(Items listed in a dataset)

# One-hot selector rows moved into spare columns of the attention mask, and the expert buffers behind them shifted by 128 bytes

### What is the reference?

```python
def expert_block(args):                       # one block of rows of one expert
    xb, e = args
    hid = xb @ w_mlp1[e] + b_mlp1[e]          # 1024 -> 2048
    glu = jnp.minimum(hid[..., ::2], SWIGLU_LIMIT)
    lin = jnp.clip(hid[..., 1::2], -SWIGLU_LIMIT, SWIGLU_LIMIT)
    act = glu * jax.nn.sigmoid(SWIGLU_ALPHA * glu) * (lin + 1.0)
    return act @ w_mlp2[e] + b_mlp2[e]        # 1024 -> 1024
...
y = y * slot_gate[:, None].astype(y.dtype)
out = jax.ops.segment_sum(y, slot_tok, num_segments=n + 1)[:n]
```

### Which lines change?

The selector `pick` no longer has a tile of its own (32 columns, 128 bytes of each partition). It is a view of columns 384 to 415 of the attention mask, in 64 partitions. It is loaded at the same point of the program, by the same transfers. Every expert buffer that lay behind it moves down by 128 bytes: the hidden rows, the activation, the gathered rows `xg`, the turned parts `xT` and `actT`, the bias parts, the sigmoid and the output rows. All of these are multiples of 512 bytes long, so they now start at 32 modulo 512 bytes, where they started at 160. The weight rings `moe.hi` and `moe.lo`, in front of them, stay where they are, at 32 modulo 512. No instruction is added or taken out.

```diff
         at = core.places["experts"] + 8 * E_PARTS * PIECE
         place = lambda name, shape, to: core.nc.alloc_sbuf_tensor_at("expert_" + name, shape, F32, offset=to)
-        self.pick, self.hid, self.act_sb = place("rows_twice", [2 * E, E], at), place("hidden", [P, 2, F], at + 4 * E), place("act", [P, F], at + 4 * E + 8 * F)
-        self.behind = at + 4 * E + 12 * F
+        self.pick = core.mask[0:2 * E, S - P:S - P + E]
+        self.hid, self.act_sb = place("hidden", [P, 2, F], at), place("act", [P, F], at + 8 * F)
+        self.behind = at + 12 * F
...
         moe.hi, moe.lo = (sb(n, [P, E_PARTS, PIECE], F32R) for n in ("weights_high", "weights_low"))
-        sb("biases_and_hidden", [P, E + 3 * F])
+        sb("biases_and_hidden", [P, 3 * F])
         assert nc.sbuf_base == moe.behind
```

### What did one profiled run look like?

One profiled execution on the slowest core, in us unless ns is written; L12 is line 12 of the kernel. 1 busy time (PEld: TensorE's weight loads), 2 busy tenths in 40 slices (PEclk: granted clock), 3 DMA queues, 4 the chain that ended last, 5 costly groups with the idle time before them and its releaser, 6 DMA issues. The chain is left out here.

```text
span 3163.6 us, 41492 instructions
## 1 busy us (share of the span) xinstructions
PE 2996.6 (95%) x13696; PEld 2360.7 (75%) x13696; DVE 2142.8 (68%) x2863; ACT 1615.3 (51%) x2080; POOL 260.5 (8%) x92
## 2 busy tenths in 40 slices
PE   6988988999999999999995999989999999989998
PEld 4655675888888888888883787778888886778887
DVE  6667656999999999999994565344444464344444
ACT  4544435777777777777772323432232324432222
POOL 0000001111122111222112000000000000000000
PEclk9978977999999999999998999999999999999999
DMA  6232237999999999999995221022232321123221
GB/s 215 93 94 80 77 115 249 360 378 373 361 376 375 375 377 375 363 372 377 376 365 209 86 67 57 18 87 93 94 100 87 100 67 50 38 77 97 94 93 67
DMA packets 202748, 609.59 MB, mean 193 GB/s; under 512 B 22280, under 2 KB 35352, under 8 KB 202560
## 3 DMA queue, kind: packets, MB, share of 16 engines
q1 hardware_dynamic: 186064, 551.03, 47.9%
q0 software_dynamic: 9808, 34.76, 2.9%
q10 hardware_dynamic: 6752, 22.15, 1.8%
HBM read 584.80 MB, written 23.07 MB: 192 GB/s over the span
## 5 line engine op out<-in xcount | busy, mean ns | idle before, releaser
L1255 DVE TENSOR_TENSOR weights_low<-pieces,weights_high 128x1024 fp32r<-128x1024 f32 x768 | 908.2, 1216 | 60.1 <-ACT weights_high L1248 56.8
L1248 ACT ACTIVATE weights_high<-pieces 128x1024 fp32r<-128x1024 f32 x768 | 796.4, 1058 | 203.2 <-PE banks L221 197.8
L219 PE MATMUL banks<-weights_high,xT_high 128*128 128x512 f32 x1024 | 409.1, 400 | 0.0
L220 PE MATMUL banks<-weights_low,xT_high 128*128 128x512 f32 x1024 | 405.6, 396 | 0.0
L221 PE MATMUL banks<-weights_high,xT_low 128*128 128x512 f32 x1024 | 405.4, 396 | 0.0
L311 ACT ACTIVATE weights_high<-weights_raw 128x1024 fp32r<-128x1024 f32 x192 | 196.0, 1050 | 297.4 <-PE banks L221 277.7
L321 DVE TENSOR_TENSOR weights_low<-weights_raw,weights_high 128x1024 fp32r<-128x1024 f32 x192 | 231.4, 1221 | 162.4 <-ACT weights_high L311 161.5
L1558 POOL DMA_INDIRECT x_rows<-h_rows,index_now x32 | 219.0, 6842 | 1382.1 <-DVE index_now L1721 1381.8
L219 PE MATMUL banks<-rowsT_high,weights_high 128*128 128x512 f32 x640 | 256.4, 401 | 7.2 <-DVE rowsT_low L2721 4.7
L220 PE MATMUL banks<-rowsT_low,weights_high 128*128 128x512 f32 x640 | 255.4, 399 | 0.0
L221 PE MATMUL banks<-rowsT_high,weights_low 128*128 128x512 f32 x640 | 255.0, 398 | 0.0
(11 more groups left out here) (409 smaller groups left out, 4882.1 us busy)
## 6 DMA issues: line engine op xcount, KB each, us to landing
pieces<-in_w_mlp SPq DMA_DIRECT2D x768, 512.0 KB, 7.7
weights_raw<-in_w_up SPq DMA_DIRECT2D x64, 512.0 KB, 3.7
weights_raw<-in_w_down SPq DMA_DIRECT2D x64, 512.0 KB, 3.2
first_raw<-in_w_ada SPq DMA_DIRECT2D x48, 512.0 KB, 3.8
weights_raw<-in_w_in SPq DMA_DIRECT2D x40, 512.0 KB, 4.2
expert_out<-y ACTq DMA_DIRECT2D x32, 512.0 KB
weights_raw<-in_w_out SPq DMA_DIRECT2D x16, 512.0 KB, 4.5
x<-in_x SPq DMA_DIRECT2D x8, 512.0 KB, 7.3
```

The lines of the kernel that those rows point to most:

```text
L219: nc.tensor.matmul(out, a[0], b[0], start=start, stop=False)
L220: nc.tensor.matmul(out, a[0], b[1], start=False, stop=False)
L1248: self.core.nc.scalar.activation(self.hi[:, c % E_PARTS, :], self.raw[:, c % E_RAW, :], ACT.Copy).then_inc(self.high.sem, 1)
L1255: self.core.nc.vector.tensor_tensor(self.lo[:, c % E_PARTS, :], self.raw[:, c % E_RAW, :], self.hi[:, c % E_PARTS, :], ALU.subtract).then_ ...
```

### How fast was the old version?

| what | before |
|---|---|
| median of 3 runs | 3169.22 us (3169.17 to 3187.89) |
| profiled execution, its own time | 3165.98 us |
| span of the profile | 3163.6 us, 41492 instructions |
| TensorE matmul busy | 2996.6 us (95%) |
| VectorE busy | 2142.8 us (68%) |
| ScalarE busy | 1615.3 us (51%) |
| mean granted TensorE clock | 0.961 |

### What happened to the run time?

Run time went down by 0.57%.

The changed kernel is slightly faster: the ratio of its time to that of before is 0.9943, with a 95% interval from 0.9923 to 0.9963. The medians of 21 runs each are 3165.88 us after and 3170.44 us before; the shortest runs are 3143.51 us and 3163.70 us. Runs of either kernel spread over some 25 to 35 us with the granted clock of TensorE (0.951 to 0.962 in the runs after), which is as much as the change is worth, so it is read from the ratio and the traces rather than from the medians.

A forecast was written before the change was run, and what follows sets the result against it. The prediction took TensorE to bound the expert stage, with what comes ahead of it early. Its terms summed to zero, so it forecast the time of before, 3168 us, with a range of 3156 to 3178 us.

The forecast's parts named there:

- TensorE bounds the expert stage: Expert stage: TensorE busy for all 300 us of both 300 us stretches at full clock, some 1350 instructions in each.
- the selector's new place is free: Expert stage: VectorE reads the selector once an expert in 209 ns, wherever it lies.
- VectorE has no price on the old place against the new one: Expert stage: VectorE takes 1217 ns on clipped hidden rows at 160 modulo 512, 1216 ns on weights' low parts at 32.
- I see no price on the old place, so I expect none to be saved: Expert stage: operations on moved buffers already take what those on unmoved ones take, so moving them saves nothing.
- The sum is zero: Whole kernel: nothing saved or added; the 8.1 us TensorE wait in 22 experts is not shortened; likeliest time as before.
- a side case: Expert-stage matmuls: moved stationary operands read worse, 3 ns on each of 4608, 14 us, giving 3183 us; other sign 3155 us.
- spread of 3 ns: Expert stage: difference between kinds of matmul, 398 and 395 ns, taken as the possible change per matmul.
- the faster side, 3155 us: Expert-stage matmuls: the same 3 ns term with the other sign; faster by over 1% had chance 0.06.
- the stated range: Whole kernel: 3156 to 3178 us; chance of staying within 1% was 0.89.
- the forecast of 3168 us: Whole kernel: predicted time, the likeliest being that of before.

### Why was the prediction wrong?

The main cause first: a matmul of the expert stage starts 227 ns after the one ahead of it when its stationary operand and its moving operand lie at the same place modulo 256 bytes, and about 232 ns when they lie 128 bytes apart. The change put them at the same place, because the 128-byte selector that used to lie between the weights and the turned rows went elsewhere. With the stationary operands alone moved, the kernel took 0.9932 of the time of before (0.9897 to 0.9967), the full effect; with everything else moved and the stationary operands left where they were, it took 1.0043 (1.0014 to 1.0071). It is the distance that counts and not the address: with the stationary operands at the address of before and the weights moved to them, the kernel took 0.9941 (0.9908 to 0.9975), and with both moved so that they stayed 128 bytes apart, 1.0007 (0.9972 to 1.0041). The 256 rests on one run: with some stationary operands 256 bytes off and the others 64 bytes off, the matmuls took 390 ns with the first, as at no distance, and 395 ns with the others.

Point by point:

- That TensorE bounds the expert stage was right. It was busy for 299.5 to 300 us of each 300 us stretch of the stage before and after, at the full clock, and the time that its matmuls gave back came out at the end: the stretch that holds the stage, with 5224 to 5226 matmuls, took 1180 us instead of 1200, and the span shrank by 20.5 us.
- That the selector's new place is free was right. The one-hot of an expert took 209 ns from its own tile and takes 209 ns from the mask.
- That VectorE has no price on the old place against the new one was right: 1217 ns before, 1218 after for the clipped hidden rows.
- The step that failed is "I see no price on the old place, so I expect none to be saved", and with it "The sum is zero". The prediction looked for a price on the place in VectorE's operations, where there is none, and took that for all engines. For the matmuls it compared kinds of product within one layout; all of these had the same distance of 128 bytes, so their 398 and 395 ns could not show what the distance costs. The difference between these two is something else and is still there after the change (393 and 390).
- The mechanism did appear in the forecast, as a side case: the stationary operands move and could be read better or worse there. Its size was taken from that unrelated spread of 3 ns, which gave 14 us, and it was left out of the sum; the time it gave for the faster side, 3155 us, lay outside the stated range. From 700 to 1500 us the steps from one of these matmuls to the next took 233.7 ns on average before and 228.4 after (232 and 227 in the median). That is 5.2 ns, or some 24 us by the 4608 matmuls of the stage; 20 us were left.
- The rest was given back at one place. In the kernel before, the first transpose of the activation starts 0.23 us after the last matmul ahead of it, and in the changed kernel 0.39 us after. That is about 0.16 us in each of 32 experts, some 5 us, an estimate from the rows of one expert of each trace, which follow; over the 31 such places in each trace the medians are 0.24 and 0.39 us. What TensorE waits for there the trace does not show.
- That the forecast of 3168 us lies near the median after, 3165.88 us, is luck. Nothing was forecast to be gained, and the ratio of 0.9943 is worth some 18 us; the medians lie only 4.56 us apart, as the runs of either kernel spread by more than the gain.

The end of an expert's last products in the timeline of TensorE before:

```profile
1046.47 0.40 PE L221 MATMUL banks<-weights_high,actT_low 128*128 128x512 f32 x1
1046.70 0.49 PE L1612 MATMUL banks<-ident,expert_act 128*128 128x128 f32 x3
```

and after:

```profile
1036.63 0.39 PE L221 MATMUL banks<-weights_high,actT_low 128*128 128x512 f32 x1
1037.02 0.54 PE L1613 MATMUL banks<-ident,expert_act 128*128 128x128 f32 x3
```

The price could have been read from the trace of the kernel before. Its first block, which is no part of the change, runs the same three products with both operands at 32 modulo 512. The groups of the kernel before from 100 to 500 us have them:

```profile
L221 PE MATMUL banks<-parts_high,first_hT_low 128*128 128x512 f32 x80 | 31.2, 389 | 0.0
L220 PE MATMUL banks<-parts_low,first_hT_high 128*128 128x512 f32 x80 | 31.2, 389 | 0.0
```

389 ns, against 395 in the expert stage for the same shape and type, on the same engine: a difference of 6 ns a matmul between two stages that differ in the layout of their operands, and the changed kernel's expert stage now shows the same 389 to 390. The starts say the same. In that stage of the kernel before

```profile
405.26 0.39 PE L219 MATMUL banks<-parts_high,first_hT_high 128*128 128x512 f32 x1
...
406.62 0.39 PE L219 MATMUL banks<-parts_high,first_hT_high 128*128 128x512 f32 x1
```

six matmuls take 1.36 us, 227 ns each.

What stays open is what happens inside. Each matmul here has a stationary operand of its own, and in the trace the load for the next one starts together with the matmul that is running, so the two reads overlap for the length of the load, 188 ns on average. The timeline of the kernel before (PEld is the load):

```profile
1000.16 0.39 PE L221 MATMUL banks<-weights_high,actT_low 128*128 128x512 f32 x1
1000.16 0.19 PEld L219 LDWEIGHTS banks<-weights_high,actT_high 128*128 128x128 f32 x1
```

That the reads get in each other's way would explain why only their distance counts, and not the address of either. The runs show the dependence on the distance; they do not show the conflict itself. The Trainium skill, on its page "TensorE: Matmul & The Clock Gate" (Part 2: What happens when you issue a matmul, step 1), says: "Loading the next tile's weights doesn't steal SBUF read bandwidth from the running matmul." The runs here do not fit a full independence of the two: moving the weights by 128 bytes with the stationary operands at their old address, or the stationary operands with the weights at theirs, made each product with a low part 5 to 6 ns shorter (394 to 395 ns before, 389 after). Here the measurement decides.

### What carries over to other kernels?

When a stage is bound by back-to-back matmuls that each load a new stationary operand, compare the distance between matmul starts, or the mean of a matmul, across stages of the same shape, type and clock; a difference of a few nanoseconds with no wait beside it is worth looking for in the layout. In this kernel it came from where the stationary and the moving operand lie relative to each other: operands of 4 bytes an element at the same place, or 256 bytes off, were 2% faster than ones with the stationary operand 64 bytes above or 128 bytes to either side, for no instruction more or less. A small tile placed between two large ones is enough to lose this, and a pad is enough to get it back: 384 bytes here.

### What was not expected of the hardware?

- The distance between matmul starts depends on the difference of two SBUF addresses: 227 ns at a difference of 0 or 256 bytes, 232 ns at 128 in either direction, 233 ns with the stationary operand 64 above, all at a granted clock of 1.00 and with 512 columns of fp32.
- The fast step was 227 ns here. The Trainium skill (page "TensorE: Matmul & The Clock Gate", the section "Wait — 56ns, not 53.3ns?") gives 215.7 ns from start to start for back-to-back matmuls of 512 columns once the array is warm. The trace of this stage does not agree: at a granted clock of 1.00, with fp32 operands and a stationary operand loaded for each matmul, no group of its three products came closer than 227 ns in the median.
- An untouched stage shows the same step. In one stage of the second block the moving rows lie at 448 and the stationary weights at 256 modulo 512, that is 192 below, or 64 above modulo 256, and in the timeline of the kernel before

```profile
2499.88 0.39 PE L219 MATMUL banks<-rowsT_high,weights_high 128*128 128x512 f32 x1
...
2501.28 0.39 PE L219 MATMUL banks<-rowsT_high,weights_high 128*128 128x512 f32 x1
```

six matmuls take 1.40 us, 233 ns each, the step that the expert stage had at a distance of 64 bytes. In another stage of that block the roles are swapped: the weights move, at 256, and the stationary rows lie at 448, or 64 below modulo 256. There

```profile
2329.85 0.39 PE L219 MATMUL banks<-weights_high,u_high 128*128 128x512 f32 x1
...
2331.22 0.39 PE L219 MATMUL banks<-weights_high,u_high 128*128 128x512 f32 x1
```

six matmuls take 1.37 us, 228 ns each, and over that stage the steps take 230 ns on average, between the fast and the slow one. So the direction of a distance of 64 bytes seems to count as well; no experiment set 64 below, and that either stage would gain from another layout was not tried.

_Problem description_
Where does the word "gave" occur in the data? Copy every line that has it.

_Exercise result_
- That TensorE bounds the expert stage was right. It was busy for 299.5 to 300 us of each 300 us stretch of the stage before and after, at the full clock, and the time that its matmuls gave back came out at the end: the stretch that holds the stage, with 5224 to 5226 matmuls, took 1180 us instead of 1200, and the span shrank by 20.5 us.
- The mechanism did appear in the forecast, as a side case: the stationary operands move and could be read better or worse there. Its size was taken from that unrelated spread of 3 ns, which gave 14 us, and it was left out of the sum; the time it gave for the faster side, 3155 us, lay outside the stated range. From 700 to 1500 us the steps from one of these matmuls to the next took 233.7 ns on average before and 228.4 after (232 and 227 in the median). That is 5.2 ns, or some 24 us by the 4608 matmuls of the stage; 20 us were left.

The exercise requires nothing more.